**INPUT DATA**
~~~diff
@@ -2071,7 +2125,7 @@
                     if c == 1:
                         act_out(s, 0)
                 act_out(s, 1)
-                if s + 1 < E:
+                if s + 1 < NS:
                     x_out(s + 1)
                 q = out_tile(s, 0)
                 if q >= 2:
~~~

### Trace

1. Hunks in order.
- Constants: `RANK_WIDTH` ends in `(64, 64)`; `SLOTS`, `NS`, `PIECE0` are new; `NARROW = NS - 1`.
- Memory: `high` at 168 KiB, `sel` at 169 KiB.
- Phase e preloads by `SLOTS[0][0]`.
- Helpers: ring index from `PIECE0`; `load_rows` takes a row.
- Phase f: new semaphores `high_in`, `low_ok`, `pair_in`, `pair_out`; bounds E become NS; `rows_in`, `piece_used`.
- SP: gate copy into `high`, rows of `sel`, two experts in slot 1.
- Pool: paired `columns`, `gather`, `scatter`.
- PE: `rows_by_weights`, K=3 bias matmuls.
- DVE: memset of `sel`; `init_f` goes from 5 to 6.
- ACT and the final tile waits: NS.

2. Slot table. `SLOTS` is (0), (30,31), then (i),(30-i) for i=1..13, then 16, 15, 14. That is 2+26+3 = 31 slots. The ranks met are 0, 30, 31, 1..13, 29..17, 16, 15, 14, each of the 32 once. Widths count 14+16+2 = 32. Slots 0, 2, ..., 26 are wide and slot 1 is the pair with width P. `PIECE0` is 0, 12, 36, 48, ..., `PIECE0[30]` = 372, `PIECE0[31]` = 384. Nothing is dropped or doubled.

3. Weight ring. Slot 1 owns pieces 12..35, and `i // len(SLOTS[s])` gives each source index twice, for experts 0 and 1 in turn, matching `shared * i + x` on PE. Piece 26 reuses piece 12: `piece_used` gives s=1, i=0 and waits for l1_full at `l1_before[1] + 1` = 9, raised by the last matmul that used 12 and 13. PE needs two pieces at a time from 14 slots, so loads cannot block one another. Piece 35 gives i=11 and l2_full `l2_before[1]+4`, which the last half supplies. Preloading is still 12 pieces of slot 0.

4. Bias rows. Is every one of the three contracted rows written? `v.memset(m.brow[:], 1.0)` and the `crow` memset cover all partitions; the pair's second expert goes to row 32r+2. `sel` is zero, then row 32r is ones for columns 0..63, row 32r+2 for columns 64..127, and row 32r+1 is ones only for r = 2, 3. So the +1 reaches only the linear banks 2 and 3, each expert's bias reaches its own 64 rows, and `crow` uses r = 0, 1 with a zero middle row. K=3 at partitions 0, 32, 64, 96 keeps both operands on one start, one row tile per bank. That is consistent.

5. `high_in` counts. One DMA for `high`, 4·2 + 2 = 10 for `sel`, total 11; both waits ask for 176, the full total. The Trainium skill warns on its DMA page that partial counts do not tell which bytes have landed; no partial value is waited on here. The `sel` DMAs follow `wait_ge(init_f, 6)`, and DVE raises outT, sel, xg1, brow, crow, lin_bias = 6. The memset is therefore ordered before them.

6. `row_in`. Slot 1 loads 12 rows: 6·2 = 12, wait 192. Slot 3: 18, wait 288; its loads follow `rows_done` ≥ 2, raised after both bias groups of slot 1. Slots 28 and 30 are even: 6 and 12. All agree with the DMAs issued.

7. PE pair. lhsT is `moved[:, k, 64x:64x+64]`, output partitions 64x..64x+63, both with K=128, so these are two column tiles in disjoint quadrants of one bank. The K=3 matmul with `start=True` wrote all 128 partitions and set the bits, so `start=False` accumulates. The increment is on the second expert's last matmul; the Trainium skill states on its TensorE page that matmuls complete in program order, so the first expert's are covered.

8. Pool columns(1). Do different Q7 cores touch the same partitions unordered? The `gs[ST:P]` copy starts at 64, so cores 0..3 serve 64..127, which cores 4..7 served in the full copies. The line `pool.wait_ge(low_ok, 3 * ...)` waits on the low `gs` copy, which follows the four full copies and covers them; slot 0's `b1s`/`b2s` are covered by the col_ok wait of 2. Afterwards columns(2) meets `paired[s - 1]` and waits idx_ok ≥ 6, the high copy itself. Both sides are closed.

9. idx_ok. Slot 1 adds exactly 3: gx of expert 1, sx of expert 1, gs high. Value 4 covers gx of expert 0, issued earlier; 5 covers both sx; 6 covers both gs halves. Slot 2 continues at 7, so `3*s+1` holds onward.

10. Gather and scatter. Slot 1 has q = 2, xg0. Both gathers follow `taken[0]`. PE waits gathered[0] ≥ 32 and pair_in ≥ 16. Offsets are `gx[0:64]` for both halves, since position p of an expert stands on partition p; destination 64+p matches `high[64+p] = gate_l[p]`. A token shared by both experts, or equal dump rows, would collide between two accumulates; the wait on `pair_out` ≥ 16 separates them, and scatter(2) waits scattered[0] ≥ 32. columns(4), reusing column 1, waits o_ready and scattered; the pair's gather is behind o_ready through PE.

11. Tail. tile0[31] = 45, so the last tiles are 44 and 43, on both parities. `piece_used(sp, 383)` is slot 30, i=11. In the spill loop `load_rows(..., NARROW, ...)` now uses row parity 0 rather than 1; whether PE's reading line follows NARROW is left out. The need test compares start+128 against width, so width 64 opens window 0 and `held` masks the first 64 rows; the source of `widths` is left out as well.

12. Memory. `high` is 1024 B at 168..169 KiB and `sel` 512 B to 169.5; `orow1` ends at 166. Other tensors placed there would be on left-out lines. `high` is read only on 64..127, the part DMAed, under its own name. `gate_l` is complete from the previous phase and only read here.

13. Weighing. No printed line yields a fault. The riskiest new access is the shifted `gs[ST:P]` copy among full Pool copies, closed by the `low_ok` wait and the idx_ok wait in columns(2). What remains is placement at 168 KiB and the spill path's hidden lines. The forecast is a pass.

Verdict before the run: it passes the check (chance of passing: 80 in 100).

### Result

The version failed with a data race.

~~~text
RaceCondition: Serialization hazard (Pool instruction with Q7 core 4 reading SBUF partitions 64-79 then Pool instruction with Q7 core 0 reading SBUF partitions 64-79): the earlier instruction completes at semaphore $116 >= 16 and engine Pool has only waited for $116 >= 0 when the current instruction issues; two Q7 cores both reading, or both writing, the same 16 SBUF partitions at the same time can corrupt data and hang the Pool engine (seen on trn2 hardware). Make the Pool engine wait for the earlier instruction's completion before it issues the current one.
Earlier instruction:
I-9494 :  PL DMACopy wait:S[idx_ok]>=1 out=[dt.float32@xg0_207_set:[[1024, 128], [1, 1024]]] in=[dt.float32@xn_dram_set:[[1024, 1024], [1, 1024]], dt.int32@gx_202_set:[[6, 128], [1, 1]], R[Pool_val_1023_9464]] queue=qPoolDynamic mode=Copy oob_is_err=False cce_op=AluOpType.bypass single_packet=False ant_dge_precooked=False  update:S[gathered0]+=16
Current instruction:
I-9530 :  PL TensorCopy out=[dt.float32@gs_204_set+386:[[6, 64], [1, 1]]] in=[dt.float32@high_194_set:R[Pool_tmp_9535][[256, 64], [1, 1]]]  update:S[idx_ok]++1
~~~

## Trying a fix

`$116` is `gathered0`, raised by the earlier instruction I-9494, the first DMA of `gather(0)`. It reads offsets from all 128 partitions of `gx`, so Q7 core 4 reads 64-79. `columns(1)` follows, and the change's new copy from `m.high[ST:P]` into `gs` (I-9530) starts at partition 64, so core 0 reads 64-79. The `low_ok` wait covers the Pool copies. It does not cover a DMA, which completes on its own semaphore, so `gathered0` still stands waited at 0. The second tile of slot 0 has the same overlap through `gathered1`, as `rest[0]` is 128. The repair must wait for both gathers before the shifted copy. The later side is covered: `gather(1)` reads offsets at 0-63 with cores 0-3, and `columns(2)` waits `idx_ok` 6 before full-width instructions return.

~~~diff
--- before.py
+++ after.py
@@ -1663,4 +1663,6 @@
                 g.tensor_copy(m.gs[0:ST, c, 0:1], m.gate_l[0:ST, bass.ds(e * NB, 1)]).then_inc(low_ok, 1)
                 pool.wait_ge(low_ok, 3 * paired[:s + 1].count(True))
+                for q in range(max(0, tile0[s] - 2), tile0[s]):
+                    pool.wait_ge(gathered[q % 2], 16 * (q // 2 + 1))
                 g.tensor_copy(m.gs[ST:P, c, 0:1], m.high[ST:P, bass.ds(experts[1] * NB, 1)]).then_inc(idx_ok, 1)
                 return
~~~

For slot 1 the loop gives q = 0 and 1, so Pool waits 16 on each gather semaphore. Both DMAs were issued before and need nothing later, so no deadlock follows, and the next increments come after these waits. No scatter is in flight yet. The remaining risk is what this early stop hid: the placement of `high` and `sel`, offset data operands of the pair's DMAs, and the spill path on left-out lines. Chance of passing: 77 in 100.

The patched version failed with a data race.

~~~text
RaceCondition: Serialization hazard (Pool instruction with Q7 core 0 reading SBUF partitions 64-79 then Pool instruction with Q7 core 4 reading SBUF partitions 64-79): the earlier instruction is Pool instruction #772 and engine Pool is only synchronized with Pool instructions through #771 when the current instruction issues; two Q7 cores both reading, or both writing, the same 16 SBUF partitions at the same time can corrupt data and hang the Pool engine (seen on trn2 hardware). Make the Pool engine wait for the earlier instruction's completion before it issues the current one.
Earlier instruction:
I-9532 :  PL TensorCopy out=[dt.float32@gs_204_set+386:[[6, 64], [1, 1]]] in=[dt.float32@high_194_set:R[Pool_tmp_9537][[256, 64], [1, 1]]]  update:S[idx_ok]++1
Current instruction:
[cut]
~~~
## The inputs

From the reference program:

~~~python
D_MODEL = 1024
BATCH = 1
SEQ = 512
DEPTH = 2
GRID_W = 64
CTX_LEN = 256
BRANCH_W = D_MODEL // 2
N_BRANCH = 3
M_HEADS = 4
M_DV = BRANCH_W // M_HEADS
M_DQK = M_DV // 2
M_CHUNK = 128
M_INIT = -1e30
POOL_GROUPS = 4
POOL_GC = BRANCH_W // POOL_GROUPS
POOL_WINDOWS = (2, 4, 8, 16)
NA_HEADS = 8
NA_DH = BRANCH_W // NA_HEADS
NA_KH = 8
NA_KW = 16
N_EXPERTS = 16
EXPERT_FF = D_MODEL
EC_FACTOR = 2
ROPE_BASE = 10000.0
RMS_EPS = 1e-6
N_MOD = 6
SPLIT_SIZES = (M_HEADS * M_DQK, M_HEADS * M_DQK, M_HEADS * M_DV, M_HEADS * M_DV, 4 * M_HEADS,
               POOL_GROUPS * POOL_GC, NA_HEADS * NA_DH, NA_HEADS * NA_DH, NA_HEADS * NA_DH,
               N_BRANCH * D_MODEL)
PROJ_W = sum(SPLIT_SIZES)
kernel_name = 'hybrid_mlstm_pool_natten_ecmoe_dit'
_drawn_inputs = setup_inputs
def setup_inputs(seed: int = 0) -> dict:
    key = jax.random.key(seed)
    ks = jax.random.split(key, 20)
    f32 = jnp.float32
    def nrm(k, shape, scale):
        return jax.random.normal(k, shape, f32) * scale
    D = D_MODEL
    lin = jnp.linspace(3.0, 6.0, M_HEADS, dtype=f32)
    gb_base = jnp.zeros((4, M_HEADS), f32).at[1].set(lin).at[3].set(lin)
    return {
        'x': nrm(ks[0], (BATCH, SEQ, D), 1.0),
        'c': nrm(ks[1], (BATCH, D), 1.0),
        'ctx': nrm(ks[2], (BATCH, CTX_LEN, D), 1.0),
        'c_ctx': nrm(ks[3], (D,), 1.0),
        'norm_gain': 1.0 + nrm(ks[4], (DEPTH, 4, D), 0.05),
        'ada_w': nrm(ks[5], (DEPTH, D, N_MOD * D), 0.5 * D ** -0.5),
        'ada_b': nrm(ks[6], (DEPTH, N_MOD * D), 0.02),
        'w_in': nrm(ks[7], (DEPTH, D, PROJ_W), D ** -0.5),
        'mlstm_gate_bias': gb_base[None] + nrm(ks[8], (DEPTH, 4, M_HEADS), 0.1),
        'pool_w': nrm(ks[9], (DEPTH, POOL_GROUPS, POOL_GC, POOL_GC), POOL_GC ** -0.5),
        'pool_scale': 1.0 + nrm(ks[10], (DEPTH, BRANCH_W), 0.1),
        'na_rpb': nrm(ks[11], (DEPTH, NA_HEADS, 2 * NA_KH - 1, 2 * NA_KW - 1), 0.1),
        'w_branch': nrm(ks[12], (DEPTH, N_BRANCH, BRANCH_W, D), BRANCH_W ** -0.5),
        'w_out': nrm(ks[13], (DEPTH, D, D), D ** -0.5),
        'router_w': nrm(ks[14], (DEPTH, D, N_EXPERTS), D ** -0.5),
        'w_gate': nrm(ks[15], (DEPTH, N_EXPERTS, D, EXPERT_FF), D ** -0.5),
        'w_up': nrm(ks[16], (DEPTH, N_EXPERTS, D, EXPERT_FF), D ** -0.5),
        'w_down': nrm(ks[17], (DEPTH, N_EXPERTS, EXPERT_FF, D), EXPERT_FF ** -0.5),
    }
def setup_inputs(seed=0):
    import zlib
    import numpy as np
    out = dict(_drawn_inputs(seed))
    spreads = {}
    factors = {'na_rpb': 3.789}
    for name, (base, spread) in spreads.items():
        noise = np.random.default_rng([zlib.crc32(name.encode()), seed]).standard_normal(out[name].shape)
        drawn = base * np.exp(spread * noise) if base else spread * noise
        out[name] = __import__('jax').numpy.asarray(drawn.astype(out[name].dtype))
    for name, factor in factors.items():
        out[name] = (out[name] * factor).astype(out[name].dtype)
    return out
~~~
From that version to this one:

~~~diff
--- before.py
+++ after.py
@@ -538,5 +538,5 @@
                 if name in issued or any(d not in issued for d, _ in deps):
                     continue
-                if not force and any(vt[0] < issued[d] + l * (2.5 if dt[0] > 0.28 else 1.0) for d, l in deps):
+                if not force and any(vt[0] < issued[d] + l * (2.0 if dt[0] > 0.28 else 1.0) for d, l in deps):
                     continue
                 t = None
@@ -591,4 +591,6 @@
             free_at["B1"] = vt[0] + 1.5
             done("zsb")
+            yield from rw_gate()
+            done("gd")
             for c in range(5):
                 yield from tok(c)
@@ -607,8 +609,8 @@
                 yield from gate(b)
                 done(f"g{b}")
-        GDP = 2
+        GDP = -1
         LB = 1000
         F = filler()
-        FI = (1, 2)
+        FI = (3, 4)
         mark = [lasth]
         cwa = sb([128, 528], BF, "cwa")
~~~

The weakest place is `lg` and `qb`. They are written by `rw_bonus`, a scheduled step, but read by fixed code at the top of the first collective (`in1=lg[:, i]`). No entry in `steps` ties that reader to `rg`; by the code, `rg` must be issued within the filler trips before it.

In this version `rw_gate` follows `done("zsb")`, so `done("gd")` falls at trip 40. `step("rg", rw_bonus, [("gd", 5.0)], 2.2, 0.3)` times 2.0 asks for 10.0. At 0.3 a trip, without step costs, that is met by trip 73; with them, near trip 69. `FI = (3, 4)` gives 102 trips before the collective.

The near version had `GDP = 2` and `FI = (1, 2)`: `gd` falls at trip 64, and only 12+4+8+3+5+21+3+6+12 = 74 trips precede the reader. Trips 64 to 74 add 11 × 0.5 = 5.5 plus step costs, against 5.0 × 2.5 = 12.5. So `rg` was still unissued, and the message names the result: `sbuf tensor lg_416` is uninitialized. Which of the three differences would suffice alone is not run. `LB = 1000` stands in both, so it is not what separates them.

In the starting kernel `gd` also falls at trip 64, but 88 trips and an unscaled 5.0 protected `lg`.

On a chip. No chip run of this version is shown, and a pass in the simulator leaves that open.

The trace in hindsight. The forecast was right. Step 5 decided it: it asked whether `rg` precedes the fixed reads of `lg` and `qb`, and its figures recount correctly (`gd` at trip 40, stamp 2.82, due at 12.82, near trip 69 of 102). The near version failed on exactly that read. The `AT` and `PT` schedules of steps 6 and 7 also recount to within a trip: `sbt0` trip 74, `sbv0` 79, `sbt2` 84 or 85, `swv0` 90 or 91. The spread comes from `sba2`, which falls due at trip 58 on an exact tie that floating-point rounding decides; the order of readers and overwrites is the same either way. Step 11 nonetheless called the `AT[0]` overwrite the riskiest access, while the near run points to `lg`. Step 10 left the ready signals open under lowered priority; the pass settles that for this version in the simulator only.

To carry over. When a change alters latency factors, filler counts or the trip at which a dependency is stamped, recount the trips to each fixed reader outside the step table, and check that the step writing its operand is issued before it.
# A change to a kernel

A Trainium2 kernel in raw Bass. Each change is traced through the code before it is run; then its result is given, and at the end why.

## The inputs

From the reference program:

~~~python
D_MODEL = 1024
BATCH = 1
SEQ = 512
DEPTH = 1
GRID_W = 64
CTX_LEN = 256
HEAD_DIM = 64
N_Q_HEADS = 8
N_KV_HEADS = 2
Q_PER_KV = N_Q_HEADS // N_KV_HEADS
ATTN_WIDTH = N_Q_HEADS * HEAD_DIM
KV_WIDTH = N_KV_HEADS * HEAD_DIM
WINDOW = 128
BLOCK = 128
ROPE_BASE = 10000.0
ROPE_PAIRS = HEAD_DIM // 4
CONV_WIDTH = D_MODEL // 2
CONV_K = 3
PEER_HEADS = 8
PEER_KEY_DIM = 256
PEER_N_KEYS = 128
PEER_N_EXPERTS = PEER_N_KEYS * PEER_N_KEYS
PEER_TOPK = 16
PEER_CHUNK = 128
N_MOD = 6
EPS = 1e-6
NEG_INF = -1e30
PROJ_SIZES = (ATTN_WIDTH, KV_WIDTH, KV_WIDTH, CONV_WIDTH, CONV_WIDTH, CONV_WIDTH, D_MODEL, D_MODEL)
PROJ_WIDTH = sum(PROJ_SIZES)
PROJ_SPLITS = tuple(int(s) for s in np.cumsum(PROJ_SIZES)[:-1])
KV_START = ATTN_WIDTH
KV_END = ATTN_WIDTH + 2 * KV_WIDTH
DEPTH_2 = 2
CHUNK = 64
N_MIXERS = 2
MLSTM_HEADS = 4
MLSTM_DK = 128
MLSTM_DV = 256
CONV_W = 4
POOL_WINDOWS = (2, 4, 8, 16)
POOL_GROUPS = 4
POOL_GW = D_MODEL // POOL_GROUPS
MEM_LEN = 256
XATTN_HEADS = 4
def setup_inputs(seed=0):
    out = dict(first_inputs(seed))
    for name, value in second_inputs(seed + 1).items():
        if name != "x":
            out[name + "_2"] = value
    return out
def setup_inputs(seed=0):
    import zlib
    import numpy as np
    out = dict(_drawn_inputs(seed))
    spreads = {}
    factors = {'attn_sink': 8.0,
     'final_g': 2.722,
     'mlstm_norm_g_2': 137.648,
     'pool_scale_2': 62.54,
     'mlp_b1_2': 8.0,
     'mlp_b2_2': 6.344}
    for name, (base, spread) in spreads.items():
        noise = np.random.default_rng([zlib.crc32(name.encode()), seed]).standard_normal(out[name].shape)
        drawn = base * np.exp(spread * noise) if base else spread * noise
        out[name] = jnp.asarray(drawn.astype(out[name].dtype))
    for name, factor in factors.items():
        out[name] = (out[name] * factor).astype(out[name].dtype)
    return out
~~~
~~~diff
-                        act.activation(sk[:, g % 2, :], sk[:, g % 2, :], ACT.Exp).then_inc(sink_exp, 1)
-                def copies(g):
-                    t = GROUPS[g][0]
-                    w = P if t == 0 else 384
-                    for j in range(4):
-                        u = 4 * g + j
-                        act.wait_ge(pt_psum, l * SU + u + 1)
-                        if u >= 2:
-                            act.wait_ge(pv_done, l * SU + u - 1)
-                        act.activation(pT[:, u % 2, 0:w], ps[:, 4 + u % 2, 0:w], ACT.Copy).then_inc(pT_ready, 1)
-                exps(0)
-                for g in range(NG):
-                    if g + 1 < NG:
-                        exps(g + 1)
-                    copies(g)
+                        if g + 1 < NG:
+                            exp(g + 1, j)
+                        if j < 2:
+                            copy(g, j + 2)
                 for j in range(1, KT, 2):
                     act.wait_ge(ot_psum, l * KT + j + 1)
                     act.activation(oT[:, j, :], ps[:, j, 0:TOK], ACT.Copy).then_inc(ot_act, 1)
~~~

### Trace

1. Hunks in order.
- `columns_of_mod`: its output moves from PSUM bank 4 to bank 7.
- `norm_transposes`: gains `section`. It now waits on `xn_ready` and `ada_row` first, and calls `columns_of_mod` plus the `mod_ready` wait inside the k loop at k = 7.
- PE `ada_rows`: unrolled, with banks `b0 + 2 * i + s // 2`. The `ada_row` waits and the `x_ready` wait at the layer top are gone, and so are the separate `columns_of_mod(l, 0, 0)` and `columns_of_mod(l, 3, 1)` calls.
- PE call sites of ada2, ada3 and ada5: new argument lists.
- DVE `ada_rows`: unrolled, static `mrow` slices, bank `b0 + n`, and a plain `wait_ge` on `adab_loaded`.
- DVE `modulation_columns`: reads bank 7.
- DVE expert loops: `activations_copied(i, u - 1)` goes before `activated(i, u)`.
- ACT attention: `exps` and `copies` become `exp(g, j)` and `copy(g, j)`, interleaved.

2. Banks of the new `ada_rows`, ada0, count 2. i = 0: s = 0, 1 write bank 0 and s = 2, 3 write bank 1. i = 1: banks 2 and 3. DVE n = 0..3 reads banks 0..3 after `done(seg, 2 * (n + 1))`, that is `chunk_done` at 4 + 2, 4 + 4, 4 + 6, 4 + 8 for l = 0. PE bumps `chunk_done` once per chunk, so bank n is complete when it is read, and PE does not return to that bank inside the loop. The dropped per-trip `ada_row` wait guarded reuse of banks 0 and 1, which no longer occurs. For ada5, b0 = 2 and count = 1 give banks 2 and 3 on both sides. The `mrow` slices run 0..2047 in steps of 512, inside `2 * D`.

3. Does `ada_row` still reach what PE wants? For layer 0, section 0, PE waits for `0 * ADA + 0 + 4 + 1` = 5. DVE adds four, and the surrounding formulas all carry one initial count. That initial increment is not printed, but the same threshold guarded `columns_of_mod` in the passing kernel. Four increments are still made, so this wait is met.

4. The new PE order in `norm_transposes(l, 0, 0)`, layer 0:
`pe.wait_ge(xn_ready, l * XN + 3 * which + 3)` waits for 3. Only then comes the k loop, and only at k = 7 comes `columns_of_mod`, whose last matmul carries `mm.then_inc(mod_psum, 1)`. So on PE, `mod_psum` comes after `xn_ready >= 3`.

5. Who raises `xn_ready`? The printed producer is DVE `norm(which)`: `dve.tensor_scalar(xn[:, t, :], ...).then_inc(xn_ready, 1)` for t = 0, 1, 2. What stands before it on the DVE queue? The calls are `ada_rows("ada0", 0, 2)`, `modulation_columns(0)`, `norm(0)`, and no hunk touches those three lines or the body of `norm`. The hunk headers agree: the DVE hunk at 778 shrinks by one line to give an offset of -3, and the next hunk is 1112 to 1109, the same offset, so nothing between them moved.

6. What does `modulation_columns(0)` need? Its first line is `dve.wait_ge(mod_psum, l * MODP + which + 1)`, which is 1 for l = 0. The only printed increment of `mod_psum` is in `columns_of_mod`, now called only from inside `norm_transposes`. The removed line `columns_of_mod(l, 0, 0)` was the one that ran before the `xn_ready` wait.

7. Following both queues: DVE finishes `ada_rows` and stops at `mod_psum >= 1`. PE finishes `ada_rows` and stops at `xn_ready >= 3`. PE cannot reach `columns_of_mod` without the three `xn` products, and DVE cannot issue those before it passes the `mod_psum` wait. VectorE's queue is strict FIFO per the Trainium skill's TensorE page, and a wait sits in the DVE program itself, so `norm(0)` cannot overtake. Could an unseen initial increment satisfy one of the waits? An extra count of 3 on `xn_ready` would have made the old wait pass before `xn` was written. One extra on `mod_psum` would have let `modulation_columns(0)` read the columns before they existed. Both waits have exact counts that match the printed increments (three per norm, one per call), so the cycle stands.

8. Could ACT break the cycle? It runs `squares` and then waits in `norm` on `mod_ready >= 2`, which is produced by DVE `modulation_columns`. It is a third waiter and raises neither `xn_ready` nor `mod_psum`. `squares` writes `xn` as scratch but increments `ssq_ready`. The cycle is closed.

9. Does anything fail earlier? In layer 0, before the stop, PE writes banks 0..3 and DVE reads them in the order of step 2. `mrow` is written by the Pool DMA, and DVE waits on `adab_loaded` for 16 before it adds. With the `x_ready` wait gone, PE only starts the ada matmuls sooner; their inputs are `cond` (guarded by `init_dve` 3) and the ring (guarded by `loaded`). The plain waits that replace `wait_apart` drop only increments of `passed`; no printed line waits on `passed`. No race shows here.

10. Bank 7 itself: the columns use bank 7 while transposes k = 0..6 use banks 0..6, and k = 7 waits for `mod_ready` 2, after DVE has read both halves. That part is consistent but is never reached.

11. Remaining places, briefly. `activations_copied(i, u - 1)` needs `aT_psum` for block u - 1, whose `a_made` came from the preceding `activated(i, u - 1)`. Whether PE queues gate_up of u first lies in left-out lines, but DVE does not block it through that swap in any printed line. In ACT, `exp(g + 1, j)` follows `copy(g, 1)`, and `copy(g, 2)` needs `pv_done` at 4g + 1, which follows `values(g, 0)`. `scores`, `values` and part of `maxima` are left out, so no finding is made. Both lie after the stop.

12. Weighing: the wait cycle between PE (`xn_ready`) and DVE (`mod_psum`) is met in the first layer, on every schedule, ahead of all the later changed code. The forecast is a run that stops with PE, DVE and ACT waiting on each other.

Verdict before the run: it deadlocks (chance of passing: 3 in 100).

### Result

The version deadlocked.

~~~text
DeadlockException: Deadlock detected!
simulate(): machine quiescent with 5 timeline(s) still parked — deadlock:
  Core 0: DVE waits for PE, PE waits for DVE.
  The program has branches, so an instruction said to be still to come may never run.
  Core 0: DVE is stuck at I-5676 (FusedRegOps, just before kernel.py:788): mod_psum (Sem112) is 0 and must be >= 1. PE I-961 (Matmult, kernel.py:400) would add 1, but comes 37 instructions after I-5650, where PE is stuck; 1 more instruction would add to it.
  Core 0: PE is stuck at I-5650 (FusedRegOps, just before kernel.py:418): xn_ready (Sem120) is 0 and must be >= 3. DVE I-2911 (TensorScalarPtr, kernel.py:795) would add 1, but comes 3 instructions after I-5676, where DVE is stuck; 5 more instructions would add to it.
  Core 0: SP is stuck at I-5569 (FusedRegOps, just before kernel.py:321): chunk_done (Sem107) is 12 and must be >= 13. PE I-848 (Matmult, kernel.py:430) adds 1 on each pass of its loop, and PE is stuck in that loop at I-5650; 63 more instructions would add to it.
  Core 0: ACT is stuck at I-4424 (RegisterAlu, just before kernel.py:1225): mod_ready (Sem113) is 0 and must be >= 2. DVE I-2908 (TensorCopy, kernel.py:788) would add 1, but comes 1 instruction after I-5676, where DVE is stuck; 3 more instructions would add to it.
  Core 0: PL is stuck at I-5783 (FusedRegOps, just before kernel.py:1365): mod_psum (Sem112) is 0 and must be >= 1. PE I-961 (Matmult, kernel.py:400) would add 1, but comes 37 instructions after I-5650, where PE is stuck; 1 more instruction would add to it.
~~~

**EXERCISE REQUIREMENTS**
In the listing above, find every line with the word "index" and copy it.

**ANSWER BOX**
- Helpers: ring index from `PIECE0`; `load_rows` takes a row.
3. Weight ring. Slot 1 owns pieces 12..35, and `i // len(SLOTS[s])` gives each source index twice, for experts 0 and 1 in turn, matching `shared * i + x` on PE. Piece 26 reuses piece 12: `piece_used` gives s=1, i=0 and waits for l1_full at `l1_before[1] + 1` = 9, raised by the last matmul that used 12 and 13. PE needs two pieces at a time from 14 slots, so loads cannot block one another. Piece 35 gives i=11 and l2_full `l2_before[1]+4`, which the last half supplies. Preloading is still 12 pieces of slot 0.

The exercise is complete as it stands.